• _Task requirements_: Find how many lines of the records hold the string "plain" and reply with only that total.

• _Records for this exercise_:
--- START ---
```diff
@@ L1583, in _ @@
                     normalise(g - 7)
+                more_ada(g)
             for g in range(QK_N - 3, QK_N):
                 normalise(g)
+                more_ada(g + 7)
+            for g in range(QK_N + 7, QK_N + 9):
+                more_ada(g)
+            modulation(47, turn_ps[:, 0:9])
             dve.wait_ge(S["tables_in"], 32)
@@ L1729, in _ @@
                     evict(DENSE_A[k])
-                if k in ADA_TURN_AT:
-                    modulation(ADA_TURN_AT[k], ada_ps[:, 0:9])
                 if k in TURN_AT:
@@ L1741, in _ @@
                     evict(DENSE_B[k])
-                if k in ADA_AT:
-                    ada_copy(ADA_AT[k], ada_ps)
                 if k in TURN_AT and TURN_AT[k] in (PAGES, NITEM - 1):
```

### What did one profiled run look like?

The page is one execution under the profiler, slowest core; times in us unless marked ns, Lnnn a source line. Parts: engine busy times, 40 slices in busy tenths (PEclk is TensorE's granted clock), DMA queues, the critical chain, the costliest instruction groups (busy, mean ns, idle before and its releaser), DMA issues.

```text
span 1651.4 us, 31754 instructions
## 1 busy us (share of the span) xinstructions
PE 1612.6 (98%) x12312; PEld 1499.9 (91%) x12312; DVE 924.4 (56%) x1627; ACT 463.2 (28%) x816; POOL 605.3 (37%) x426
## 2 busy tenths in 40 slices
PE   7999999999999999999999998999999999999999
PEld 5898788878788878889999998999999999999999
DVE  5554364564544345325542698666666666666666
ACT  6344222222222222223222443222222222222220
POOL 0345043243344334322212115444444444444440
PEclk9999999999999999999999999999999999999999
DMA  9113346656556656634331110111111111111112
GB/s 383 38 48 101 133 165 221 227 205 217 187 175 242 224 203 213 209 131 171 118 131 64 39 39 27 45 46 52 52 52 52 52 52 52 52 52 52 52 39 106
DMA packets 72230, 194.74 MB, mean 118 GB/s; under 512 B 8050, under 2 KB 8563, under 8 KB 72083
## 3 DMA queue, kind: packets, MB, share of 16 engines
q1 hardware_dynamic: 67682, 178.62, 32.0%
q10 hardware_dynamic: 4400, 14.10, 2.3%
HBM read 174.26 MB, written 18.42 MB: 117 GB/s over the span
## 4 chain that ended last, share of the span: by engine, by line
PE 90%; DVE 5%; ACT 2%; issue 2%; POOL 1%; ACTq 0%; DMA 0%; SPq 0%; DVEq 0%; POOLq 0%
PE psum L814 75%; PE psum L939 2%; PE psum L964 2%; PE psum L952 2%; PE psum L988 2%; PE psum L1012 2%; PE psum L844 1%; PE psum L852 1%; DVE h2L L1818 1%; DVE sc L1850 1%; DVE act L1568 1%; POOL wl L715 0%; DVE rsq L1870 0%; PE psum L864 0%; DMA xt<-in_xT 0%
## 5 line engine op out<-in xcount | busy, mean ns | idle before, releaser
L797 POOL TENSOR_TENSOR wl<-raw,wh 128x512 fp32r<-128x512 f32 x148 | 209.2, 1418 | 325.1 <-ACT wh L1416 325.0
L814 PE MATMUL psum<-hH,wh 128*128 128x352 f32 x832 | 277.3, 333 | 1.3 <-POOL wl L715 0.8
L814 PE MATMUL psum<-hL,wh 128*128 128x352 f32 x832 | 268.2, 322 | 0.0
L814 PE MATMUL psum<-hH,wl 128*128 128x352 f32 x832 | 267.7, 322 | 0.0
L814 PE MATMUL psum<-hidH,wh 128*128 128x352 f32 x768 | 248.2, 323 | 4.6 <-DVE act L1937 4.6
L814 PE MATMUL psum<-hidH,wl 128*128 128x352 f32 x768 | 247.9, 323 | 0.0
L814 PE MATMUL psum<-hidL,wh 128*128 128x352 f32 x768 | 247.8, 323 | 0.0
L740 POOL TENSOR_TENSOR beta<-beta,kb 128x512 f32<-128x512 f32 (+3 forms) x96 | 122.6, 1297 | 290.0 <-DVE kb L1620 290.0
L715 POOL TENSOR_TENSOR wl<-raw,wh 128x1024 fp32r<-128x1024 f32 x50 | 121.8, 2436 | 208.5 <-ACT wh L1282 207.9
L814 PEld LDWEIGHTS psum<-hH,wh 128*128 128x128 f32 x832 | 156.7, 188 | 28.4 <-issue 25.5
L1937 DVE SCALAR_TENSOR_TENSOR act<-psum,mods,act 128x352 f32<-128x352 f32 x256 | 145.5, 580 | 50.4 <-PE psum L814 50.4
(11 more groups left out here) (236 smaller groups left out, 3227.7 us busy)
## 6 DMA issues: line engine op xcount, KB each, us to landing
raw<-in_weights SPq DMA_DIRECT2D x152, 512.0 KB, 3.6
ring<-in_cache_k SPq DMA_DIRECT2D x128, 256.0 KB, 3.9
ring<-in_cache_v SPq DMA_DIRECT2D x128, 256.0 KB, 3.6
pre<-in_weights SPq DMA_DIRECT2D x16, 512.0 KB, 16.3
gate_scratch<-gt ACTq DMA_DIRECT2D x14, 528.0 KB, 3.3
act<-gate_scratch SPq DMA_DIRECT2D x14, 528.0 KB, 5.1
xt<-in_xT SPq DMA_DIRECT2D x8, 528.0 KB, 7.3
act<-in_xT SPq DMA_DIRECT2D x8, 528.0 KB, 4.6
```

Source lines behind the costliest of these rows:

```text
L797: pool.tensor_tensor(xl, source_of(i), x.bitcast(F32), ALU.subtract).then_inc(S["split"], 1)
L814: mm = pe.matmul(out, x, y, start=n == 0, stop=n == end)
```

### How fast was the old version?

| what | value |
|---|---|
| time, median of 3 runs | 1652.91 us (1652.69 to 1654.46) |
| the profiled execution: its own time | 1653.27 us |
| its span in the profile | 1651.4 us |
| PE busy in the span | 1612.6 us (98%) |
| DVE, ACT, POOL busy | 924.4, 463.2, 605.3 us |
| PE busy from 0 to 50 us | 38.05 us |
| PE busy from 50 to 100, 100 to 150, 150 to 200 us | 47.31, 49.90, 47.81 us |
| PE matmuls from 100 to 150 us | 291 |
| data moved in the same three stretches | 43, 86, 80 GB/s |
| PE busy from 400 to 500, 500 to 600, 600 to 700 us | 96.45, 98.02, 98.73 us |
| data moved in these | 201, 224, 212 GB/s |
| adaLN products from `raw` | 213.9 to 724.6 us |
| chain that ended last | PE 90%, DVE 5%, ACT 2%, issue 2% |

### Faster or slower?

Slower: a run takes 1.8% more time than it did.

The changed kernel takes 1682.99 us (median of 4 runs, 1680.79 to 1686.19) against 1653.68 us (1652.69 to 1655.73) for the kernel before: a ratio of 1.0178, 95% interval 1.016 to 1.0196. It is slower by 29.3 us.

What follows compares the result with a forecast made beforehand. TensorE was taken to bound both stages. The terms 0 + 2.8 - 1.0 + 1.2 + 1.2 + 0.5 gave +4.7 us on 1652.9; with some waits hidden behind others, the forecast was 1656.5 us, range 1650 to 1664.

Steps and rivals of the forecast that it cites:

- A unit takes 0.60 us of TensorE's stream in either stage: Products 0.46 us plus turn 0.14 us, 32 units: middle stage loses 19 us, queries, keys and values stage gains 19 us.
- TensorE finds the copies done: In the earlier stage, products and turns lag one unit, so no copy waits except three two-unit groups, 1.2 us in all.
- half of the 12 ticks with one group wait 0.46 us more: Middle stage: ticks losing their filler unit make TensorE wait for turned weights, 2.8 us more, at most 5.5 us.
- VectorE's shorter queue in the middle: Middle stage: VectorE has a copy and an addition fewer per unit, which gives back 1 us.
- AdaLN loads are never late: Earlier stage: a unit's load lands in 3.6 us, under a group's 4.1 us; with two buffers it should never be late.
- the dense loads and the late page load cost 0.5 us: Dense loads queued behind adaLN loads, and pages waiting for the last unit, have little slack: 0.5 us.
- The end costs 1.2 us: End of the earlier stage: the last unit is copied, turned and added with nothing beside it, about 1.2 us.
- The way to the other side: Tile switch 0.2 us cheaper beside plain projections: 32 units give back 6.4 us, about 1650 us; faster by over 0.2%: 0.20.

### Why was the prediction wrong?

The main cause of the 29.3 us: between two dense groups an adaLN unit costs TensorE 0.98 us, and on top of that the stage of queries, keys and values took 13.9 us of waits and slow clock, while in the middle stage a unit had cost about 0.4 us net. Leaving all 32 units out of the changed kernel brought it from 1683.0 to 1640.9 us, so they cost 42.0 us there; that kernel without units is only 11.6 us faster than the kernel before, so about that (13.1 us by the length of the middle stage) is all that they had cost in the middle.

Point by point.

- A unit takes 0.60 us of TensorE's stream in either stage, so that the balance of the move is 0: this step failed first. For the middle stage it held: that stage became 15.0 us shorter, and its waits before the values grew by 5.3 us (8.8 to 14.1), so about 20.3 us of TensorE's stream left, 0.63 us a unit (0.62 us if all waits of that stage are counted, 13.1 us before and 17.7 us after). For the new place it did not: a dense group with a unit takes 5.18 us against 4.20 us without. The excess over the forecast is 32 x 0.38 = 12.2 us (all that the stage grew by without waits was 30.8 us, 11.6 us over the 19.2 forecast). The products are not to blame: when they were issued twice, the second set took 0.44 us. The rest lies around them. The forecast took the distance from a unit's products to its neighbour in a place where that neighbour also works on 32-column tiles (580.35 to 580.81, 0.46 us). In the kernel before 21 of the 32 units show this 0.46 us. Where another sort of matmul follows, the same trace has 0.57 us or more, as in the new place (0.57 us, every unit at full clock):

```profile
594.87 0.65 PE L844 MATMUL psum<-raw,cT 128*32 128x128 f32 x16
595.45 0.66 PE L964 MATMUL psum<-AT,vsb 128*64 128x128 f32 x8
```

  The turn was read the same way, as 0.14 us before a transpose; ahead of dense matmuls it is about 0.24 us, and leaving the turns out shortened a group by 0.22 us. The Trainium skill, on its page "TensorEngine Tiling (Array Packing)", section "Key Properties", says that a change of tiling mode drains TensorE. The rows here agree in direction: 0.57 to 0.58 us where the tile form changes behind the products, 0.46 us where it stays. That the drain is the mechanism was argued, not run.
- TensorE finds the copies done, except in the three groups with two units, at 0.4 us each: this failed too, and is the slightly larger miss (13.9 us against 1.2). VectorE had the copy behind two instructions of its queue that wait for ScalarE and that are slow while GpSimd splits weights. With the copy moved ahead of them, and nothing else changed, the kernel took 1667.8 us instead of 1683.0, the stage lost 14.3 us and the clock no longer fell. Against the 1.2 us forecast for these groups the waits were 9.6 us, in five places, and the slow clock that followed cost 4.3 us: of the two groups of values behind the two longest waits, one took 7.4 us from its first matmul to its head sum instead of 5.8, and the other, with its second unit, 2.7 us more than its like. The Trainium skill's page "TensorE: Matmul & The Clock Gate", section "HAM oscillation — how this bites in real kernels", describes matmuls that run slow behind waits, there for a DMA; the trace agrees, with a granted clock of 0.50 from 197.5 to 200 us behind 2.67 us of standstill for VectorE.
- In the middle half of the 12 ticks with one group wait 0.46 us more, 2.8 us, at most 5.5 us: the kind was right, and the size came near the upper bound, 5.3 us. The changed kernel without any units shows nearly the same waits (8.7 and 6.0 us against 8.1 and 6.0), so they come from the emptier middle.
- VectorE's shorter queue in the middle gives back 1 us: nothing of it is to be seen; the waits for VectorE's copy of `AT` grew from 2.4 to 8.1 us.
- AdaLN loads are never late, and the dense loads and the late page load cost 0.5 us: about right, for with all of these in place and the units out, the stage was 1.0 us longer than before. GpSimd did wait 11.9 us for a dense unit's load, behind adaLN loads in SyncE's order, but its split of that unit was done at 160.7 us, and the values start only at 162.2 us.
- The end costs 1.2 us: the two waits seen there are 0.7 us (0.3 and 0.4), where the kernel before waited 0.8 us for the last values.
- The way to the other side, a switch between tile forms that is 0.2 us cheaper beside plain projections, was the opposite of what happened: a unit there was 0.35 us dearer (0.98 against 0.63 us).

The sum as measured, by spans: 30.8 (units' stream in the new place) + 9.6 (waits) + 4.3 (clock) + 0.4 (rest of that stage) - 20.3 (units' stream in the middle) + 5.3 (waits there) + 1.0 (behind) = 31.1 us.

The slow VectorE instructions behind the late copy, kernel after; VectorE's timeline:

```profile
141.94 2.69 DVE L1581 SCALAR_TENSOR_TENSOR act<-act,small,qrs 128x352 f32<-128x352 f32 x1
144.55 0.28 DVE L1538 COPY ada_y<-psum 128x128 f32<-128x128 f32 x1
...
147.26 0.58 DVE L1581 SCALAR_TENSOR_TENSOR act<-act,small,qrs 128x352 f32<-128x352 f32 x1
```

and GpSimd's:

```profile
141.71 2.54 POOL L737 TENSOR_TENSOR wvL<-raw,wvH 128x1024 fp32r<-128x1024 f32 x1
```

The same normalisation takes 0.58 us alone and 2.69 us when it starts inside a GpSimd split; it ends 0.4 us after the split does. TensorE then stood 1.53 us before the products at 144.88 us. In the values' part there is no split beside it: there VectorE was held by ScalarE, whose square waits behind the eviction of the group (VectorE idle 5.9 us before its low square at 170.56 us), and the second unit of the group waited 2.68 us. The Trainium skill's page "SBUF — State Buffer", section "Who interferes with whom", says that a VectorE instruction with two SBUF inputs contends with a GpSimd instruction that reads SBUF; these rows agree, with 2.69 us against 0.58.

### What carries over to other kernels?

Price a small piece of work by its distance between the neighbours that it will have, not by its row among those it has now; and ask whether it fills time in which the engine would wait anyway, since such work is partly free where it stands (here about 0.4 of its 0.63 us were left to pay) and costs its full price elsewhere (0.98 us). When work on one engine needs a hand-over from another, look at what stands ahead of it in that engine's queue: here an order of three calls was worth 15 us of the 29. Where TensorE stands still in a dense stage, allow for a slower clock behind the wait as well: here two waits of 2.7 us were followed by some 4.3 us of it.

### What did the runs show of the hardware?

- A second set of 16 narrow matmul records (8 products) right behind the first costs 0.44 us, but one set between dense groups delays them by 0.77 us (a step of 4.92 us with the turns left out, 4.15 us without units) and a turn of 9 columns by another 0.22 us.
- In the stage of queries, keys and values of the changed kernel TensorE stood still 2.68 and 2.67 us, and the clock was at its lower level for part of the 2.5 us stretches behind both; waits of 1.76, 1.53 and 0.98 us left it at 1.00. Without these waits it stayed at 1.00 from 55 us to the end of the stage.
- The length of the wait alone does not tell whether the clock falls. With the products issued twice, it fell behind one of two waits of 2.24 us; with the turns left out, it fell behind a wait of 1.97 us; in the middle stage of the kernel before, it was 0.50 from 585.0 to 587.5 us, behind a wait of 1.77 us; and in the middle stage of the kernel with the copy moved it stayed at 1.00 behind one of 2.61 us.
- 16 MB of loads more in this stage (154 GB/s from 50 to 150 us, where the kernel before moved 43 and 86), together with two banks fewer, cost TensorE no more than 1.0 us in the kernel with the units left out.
--- END ---
• _Output_: 2